AIM OF THE EXERCISE: What lines below include the string "slices"? Pick them out and copy them.

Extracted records
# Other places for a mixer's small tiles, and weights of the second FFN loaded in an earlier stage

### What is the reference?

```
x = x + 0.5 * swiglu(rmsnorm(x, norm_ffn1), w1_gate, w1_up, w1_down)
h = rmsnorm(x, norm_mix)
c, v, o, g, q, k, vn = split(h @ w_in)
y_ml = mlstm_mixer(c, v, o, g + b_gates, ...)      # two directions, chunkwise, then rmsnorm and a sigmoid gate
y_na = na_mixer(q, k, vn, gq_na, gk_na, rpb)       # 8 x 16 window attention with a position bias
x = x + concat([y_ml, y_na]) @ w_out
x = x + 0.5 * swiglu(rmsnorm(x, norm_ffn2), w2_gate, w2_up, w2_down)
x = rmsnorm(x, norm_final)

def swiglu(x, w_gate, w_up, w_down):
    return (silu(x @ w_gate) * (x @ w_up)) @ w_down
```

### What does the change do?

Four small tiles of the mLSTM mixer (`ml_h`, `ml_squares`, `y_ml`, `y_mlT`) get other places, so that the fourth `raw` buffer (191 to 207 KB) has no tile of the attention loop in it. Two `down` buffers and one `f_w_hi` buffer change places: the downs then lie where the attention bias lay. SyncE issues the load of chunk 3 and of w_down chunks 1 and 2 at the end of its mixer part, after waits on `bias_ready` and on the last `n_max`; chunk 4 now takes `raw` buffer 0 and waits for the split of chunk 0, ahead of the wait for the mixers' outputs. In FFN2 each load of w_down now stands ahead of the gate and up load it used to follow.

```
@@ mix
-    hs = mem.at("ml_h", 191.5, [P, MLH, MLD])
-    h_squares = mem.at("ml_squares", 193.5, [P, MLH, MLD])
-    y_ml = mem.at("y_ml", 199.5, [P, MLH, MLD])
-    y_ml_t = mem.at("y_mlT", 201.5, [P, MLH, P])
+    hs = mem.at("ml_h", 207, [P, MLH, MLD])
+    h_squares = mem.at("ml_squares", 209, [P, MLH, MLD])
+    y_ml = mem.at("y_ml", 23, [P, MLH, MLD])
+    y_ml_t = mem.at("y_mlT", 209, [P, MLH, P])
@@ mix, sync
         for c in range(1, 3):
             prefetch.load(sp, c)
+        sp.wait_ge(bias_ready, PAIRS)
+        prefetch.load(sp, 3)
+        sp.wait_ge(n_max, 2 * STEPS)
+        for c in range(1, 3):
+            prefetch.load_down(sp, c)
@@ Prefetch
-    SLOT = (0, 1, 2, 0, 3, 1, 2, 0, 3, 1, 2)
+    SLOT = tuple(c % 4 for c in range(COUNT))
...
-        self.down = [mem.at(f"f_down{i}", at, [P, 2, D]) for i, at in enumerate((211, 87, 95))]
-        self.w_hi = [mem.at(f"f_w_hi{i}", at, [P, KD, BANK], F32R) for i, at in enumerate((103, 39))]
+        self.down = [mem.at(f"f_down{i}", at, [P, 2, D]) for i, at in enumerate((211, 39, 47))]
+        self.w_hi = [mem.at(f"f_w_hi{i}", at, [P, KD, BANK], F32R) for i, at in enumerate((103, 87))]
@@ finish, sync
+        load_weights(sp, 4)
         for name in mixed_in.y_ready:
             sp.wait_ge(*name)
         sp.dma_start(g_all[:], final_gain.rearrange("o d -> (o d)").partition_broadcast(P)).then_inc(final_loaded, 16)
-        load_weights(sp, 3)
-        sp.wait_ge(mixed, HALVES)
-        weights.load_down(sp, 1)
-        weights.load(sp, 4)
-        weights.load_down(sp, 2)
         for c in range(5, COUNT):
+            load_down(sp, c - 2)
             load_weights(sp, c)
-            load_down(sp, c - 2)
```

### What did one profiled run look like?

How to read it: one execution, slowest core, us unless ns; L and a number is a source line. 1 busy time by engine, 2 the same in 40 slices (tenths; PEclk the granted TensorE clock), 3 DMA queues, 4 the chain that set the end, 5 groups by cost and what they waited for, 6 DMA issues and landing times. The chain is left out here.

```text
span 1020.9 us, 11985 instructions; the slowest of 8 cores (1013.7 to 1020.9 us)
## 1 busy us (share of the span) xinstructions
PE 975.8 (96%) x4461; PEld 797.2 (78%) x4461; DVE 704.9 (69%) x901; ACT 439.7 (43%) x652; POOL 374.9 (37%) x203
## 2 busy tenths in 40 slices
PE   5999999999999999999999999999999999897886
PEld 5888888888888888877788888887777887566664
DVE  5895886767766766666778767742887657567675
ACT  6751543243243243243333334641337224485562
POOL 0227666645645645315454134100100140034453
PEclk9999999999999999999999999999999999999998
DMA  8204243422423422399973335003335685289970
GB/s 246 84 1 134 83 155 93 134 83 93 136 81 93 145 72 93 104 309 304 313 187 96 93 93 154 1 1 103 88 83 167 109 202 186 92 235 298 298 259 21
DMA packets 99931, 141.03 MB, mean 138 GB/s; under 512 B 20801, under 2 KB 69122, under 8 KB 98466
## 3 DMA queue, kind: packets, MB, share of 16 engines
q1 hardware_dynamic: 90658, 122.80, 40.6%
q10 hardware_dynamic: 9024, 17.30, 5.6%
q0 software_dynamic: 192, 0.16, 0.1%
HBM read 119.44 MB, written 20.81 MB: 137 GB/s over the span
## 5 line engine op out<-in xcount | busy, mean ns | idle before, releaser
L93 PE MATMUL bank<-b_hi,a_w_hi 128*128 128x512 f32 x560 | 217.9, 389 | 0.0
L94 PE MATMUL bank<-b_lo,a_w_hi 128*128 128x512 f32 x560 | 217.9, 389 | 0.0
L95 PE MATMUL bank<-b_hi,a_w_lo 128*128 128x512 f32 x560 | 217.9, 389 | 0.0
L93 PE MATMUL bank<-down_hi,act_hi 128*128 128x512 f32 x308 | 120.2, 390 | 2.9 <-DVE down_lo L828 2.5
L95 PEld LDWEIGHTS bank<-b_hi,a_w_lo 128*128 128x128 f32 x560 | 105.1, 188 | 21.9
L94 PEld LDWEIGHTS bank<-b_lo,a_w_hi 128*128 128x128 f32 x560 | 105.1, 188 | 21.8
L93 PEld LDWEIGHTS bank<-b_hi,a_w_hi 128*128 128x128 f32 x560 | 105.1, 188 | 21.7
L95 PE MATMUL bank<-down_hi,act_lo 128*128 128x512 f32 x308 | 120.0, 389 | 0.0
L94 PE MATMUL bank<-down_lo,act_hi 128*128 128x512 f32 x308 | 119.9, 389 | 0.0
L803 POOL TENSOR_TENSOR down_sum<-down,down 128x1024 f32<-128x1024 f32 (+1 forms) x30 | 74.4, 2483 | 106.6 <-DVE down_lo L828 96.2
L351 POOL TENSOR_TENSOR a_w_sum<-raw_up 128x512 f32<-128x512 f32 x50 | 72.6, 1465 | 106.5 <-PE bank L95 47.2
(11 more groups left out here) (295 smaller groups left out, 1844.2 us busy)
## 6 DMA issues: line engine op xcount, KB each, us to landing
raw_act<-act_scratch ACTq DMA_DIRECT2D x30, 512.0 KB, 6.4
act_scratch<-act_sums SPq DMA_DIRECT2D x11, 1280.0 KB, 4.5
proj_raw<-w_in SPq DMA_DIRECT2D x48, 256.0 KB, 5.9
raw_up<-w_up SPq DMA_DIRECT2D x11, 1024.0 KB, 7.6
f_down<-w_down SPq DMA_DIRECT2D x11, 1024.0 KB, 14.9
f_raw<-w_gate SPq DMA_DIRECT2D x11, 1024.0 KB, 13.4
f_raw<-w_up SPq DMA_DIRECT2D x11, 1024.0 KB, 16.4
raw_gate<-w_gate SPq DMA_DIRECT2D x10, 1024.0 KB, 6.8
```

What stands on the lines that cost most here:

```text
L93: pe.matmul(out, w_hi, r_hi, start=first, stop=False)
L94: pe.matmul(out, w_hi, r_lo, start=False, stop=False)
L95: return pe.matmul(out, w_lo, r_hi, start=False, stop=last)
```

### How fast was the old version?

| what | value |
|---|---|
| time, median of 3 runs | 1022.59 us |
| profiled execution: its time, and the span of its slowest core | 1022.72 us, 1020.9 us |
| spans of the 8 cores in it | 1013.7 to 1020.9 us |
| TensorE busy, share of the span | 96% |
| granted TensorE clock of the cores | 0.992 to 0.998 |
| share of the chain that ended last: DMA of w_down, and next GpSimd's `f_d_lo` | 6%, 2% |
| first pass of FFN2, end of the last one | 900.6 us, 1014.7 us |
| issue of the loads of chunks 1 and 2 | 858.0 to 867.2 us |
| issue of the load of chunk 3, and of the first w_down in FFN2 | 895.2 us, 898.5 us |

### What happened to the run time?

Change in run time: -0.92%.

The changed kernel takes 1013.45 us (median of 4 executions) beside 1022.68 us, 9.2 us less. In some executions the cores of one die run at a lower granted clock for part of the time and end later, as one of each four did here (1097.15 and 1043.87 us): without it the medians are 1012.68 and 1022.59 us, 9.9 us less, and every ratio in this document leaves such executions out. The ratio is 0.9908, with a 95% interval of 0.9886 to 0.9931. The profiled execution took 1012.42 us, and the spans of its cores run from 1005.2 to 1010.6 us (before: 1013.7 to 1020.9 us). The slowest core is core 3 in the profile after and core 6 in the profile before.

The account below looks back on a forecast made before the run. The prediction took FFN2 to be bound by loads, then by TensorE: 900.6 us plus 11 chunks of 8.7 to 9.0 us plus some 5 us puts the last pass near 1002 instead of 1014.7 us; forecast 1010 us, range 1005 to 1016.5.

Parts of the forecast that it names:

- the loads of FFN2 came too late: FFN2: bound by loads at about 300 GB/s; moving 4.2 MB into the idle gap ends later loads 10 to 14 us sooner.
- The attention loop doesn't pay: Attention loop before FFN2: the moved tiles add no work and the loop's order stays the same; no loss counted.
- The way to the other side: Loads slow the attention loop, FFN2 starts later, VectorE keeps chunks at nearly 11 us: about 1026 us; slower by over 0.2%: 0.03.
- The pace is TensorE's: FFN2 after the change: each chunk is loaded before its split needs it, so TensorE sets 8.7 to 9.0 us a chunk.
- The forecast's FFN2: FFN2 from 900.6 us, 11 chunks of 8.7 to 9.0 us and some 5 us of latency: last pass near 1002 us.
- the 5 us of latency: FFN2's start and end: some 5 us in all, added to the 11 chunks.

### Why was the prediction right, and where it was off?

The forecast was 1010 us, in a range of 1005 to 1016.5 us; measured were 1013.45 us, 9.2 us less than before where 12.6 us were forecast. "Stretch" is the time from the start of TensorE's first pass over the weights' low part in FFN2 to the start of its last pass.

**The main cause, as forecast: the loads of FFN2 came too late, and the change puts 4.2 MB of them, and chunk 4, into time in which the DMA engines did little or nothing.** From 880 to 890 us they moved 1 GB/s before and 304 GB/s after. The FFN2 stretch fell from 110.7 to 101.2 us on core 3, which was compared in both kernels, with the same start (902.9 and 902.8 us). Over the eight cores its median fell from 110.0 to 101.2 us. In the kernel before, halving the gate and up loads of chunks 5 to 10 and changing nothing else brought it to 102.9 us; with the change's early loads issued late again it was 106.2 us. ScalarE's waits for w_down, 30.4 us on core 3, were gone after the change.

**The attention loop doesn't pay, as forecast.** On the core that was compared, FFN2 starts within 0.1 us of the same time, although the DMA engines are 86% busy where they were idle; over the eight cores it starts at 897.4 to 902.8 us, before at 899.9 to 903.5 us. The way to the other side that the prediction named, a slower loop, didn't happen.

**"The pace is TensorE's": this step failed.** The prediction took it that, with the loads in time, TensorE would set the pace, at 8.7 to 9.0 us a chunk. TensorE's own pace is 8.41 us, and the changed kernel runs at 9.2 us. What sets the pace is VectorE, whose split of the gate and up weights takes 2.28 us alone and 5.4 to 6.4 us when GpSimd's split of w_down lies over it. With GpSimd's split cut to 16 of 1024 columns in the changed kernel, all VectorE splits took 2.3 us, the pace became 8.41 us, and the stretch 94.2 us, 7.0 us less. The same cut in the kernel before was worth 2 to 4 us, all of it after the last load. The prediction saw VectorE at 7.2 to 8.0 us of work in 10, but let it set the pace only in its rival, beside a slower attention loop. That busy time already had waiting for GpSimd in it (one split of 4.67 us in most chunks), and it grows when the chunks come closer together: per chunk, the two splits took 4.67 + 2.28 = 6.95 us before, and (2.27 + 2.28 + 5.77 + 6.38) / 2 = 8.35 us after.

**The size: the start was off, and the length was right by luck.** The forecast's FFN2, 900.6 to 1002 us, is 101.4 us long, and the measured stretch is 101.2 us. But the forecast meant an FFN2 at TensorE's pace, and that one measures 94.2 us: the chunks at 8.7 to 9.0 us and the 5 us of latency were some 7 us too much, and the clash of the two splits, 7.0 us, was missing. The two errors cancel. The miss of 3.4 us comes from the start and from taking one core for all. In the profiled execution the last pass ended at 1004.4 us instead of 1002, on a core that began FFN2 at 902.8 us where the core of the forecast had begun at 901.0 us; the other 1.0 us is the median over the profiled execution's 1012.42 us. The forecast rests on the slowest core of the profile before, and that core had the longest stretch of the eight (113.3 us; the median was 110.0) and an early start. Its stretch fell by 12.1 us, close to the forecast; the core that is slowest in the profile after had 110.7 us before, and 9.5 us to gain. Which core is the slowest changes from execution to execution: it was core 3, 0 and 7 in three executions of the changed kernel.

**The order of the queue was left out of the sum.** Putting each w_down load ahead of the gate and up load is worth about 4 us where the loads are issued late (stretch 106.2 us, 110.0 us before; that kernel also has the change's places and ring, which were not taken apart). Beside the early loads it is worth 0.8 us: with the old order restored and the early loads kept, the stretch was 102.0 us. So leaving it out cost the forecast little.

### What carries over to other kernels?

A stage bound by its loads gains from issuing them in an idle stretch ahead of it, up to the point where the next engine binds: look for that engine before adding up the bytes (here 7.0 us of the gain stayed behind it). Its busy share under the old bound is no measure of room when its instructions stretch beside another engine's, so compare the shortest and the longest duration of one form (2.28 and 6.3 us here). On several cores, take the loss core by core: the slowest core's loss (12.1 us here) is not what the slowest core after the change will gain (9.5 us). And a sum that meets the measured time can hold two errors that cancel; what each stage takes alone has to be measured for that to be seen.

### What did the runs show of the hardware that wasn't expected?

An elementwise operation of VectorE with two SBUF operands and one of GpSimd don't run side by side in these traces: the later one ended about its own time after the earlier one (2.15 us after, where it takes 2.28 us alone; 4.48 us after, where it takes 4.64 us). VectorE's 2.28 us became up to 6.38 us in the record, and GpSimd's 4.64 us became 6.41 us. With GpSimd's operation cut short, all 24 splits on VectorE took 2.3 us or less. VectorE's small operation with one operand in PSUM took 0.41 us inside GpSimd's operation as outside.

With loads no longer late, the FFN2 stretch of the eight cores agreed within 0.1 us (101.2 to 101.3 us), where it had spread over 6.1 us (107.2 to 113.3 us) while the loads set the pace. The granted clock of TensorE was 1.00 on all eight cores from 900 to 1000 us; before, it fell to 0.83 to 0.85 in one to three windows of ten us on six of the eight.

RESPONSE TO THIS TASK:
How to read it: one execution, slowest core, us unless ns; L and a number is a source line. 1 busy time by engine, 2 the same in 40 slices (tenths; PEclk the granted TensorE clock), 3 DMA queues, 4 the chain that set the end, 5 groups by cost and what they waited for, 6 DMA issues and landing times. The chain is left out here.
## 2 busy tenths in 40 slices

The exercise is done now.